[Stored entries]
_ _ _ _ _ _ _
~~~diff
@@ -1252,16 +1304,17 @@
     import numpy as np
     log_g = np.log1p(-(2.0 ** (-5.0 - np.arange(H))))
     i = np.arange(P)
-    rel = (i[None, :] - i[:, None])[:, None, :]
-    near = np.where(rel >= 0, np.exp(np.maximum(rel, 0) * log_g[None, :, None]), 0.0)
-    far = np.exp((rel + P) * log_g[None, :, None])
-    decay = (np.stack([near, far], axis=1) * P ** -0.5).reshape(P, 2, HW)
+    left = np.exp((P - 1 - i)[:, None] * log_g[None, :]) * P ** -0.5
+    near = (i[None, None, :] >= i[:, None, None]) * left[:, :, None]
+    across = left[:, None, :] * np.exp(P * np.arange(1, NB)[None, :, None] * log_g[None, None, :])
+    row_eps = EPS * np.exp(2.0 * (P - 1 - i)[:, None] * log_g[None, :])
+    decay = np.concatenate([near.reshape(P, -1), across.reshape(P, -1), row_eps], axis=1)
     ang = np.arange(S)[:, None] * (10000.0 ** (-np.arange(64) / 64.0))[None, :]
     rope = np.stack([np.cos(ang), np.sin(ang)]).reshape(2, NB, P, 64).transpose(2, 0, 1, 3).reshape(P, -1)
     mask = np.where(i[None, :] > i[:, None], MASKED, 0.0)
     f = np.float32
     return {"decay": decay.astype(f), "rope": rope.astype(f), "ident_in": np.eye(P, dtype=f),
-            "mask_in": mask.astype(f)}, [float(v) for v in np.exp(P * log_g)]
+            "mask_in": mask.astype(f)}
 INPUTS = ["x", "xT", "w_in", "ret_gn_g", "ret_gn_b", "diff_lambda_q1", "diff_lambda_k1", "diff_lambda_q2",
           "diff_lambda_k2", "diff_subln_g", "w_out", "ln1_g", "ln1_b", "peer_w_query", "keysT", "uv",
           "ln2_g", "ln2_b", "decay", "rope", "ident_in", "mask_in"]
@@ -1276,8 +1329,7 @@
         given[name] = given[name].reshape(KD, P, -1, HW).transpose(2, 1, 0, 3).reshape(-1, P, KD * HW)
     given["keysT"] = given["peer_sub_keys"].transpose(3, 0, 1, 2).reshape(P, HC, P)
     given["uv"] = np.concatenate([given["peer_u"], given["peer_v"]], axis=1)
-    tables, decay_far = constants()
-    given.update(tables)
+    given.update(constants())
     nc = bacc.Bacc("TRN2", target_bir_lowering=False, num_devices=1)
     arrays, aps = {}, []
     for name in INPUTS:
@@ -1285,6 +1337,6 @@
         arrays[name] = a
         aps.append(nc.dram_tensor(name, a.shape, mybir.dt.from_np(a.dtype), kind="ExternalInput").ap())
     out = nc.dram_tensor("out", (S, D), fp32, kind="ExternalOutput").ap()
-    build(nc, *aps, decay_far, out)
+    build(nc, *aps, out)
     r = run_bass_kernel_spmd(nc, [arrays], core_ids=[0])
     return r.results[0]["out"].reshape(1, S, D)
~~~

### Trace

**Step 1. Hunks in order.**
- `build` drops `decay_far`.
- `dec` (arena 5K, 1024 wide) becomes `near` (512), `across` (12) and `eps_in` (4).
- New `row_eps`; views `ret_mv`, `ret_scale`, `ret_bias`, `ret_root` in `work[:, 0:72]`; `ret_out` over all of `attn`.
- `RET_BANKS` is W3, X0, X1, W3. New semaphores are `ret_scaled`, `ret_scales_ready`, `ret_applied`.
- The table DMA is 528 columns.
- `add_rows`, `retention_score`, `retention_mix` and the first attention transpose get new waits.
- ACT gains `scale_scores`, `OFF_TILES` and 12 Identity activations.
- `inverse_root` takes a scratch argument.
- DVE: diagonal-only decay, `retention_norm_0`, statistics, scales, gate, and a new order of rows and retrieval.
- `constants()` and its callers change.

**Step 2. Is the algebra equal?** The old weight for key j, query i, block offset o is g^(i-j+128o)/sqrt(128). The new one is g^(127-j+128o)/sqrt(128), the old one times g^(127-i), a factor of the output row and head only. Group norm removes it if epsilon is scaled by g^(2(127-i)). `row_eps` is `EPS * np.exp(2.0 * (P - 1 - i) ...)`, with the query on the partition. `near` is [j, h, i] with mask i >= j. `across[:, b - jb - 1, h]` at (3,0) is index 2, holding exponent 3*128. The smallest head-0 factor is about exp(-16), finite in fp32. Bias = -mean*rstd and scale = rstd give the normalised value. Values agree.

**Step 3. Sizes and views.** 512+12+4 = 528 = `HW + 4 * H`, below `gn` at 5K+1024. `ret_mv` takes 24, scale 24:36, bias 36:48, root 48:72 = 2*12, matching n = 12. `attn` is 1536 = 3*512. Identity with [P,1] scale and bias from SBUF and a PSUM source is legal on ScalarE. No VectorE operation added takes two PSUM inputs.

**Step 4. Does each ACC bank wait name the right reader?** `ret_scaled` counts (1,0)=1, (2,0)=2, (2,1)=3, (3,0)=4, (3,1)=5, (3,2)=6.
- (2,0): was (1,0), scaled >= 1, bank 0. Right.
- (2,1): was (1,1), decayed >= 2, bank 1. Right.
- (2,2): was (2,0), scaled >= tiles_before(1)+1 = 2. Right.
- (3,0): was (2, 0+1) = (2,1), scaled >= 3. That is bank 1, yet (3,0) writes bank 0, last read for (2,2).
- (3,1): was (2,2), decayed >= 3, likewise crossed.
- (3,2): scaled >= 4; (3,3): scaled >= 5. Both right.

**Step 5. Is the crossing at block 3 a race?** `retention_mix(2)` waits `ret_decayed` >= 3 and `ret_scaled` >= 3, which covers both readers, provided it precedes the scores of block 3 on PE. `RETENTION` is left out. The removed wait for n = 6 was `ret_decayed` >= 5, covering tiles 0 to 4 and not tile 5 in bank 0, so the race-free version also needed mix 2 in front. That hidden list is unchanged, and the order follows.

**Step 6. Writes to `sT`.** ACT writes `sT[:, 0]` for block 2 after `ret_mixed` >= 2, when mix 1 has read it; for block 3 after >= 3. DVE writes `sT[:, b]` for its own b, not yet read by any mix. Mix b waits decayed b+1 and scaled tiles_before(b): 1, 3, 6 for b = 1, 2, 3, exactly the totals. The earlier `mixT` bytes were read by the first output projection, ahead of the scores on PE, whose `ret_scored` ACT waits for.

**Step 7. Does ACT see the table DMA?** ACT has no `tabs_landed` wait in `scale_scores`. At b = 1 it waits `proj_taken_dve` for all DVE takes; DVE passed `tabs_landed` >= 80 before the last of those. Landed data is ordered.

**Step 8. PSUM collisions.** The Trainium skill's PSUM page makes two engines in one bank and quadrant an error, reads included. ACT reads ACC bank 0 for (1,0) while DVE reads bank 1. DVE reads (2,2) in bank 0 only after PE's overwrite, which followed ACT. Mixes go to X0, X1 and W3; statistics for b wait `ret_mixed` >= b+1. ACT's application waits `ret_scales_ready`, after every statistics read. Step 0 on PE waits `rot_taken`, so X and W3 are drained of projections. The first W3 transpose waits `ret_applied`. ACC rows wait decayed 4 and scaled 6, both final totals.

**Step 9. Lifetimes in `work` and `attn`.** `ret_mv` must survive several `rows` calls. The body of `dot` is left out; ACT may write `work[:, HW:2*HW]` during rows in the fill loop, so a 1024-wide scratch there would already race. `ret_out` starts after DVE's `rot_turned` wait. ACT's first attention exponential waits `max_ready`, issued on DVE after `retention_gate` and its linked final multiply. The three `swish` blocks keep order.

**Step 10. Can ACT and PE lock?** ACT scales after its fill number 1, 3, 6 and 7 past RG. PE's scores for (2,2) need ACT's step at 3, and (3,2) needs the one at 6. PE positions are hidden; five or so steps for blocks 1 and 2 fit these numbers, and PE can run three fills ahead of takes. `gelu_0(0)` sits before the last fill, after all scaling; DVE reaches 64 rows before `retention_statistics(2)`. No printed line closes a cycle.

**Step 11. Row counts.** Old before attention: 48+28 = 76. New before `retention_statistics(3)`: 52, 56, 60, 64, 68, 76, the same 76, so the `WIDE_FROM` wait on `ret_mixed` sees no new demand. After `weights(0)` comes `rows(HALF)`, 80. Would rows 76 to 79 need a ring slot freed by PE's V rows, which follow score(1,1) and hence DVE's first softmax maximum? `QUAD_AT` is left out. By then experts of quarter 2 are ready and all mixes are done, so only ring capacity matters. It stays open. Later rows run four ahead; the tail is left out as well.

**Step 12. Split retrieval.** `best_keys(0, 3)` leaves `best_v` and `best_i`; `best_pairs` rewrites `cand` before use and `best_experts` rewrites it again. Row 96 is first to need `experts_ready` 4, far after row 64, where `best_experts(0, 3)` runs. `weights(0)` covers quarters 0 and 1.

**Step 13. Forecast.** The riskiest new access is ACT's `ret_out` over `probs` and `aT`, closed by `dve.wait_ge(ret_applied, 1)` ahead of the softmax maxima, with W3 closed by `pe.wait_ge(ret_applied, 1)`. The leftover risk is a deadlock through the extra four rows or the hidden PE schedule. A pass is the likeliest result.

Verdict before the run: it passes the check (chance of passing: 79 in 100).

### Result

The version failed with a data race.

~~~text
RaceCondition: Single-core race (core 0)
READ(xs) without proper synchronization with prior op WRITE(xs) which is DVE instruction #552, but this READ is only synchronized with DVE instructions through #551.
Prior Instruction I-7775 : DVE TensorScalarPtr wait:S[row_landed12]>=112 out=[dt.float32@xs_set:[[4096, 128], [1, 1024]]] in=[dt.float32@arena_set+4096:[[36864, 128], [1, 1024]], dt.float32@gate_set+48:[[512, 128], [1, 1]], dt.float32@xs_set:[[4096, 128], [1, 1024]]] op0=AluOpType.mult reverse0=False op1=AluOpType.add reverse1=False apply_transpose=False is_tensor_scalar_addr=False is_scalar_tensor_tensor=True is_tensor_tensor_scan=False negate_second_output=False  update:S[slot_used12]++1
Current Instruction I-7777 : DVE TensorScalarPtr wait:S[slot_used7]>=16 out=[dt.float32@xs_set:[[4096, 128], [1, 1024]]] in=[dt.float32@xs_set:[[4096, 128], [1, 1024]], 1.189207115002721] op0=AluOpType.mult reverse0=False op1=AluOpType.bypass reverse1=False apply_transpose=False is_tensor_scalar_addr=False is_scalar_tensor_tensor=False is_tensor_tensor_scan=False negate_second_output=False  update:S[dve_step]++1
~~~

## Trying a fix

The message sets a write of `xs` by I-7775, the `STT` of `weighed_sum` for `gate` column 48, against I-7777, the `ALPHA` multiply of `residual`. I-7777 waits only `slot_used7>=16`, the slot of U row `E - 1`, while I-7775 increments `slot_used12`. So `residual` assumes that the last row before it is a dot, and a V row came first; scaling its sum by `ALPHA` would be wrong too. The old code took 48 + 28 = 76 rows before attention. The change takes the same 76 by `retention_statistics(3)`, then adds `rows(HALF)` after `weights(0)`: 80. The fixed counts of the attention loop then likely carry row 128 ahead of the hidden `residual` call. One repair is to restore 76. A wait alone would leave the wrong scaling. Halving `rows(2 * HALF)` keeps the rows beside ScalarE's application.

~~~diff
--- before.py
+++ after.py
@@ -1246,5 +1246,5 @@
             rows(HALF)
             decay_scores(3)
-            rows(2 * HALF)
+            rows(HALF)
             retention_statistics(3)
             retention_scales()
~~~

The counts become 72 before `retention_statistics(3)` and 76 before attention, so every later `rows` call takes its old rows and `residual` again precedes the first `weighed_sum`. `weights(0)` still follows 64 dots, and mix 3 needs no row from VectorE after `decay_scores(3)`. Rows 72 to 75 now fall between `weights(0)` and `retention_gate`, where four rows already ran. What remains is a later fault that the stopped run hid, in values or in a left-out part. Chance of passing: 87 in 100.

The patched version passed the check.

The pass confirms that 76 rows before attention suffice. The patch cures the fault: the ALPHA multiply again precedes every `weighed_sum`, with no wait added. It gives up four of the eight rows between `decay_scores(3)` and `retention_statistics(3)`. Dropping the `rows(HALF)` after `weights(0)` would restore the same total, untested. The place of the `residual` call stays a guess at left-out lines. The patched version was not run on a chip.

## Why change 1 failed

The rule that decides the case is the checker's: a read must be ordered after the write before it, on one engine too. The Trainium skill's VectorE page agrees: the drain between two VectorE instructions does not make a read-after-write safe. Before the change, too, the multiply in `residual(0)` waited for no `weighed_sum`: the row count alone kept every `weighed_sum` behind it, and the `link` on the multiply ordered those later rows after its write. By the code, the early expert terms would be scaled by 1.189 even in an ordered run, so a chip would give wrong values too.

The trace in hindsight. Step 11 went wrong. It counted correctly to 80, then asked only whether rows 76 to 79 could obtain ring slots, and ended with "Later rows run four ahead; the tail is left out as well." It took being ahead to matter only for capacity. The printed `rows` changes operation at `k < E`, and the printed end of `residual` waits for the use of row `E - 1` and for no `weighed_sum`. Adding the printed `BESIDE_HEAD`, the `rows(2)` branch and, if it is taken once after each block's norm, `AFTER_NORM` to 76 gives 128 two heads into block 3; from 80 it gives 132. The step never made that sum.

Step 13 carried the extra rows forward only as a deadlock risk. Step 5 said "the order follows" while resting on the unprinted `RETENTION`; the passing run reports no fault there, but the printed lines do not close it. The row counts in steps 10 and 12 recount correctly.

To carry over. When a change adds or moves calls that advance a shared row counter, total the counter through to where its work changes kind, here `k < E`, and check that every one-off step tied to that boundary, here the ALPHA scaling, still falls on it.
_ _ _ _ _ _ _
◆ TO DO ◆
Would you output, from the records above, exactly the run of lines that starts at the line containing "X0, X1, W3." and ends at the line containing "its callers change.", and only that run?

◆ WRITTEN SOLUTION ◆
- `RET_BANKS` is W3, X0, X1, W3. New semaphores are `ret_scaled`, `ret_scales_ready`, `ret_applied`.
- The table DMA is 528 columns.
- `add_rows`, `retention_score`, `retention_mix` and the first attention transpose get new waits.
- ACT gains `scale_scores`, `OFF_TILES` and 12 Identity activations.
- `inverse_root` takes a scratch argument.
- DVE: diagonal-only decay, `retention_norm_0`, statistics, scales, gate, and a new order of rows and retrieval.
- `constants()` and its callers change.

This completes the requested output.